* [WORK INSTRUCTIONS] Look below for the line holding "SP's load order." and the line holding "5. Is there". Transcribe exactly those lines and all lines between them, nothing more.

* [Extracted records]

+ + + + +

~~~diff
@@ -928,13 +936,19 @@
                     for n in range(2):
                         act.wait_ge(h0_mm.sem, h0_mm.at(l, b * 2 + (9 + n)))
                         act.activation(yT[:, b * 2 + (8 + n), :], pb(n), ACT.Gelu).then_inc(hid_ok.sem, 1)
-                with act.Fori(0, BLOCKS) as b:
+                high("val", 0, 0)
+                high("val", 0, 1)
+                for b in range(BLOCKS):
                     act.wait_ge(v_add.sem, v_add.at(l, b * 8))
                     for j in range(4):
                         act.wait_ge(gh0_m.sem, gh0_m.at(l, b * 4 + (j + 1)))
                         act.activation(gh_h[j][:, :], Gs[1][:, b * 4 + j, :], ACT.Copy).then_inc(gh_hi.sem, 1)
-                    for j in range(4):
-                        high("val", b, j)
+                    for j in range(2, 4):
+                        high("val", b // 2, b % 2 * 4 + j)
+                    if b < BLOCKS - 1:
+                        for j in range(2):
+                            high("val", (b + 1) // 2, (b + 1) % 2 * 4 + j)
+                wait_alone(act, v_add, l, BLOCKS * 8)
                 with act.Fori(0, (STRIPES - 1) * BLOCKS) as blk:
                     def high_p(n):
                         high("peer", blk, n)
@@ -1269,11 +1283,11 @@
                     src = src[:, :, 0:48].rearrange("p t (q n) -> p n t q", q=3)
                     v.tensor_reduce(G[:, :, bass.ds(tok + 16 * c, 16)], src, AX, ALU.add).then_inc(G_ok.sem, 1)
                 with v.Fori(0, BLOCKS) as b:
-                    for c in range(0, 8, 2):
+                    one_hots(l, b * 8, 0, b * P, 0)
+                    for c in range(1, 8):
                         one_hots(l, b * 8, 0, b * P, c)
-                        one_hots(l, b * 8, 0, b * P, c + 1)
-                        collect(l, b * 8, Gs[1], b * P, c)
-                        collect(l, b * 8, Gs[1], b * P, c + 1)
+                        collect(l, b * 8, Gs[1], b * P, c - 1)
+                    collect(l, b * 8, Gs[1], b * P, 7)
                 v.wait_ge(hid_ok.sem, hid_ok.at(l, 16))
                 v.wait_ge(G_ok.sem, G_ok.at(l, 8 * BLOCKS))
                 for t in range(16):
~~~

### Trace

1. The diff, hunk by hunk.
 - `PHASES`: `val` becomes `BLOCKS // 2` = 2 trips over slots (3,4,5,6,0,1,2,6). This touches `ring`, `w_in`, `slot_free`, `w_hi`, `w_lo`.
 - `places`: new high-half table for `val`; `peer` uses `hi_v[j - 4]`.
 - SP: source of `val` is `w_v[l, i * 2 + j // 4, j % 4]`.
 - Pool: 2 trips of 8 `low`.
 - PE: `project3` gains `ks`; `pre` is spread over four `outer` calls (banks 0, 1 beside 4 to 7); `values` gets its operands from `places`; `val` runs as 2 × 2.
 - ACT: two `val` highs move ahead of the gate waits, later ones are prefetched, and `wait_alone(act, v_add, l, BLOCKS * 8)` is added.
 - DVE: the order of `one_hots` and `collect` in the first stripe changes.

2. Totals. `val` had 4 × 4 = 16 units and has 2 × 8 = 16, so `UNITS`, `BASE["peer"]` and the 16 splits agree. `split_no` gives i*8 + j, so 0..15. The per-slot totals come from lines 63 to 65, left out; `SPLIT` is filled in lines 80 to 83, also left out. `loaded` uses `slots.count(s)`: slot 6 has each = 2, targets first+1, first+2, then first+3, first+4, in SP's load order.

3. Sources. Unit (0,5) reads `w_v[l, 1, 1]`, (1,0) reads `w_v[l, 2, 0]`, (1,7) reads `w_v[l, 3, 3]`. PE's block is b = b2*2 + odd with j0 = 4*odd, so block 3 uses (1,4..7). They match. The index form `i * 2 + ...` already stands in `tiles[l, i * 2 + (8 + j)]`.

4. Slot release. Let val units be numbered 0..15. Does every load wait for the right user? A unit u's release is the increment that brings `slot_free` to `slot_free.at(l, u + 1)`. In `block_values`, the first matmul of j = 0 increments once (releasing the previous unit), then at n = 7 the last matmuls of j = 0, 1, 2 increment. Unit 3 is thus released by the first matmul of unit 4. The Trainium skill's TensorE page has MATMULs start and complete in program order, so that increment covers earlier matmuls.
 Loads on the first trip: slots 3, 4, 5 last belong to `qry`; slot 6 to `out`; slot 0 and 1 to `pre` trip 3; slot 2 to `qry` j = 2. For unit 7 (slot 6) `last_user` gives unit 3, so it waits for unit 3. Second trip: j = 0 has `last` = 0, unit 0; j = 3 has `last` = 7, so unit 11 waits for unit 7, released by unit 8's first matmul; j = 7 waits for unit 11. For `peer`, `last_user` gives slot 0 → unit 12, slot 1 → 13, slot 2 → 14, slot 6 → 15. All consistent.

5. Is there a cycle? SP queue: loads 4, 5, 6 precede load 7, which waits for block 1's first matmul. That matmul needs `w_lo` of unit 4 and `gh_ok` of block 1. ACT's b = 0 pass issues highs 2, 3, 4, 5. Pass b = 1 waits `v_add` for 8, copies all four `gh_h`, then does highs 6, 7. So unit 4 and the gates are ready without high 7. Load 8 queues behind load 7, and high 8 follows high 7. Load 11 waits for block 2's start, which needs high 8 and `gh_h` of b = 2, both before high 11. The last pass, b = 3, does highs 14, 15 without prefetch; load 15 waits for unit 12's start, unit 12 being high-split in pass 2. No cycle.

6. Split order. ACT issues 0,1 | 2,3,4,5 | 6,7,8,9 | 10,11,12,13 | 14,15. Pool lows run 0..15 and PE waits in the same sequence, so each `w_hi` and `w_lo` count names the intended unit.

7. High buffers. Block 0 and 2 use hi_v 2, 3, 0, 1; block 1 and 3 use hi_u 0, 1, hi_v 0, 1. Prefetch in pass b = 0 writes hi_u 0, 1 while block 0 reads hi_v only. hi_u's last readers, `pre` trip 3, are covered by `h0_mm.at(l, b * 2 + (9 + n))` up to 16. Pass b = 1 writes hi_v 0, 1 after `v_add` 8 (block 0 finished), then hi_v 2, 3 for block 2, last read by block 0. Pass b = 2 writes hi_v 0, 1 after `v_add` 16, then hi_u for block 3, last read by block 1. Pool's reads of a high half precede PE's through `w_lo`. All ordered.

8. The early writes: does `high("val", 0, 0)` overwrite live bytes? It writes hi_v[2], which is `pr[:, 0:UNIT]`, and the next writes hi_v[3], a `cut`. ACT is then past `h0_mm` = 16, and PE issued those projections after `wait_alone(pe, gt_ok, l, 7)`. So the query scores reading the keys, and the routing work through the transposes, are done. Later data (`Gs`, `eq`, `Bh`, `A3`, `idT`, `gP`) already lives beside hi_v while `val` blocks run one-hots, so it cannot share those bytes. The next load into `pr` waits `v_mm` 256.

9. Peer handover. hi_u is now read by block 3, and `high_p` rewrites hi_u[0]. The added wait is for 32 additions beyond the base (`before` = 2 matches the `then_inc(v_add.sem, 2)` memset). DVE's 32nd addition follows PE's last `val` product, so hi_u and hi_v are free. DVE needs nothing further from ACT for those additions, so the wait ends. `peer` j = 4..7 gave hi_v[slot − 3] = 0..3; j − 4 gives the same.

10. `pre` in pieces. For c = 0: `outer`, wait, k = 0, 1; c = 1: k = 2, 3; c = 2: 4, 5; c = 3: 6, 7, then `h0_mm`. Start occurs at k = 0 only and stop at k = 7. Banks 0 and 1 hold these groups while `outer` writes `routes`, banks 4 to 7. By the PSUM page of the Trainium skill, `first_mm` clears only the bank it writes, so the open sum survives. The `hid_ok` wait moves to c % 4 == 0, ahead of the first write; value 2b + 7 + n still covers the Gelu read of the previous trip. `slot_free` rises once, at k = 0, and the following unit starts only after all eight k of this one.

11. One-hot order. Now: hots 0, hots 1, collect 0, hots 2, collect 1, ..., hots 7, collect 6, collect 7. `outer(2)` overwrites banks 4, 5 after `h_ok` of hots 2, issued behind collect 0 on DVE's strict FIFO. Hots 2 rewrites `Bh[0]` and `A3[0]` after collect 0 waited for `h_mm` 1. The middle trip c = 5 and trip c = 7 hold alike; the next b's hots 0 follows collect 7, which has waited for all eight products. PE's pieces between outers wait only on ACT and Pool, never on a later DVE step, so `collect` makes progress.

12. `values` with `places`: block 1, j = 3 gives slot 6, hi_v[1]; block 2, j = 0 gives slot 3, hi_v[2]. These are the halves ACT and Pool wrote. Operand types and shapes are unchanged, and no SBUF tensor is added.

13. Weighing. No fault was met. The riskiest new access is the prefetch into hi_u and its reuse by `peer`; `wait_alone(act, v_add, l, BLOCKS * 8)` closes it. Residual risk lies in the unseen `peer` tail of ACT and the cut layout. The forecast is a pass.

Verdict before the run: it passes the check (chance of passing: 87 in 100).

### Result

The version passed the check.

+ + + + +

* [EXERCISE RESULT]
2. Totals. `val` had 4 × 4 = 16 units and has 2 × 8 = 16, so `UNITS`, `BASE["peer"]` and the 16 splits agree. `split_no` gives i*8 + j, so 0..15. The per-slot totals come from lines 63 to 65, left out; `SPLIT` is filled in lines 80 to 83, also left out. `loaded` uses `slots.count(s)`: slot 6 has each = 2, targets first+1, first+2, then first+3, first+4, in SP's load order.

3. Sources. Unit (0,5) reads `w_v[l, 1, 1]`, (1,0) reads `w_v[l, 2, 0]`, (1,7) reads `w_v[l, 3, 3]`. PE's block is b = b2*2 + odd with j0 = 4*odd, so block 3 uses (1,4..7). They match. The index form `i * 2 + ...` already stands in `tiles[l, i * 2 + (8 + j)]`.

4. Slot release. Let val units be numbered 0..15. Does every load wait for the right user? A unit u's release is the increment that brings `slot_free` to `slot_free.at(l, u + 1)`. In `block_values`, the first matmul of j = 0 increments once (releasing the previous unit), then at n = 7 the last matmuls of j = 0, 1, 2 increment. Unit 3 is thus released by the first matmul of unit 4. The Trainium skill's TensorE page has MATMULs start and complete in program order, so that increment covers earlier matmuls.
 Loads on the first trip: slots 3, 4, 5 last belong to `qry`; slot 6 to `out`; slot 0 and 1 to `pre` trip 3; slot 2 to `qry` j = 2. For unit 7 (slot 6) `last_user` gives unit 3, so it waits for unit 3. Second trip: j = 0 has `last` = 0, unit 0; j = 3 has `last` = 7, so unit 11 waits for unit 7, released by unit 8's first matmul; j = 7 waits for unit 11. For `peer`, `last_user` gives slot 0 → unit 12, slot 1 → 13, slot 2 → 14, slot 6 → 15. All consistent.

5. Is there a cycle? SP queue: loads 4, 5, 6 precede load 7, which waits for block 1's first matmul. That matmul needs `w_lo` of unit 4 and `gh_ok` of block 1. ACT's b = 0 pass issues highs 2, 3, 4, 5. Pass b = 1 waits `v_add` for 8, copies all four `gh_h`, then does highs 6, 7. So unit 4 and the gates are ready without high 7. Load 8 queues behind load 7, and high 8 follows high 7. Load 11 waits for block 2's start, which needs high 8 and `gh_h` of b = 2, both before high 11. The last pass, b = 3, does highs 14, 15 without prefetch; load 15 waits for unit 12's start, unit 12 being high-split in pass 2. No cycle.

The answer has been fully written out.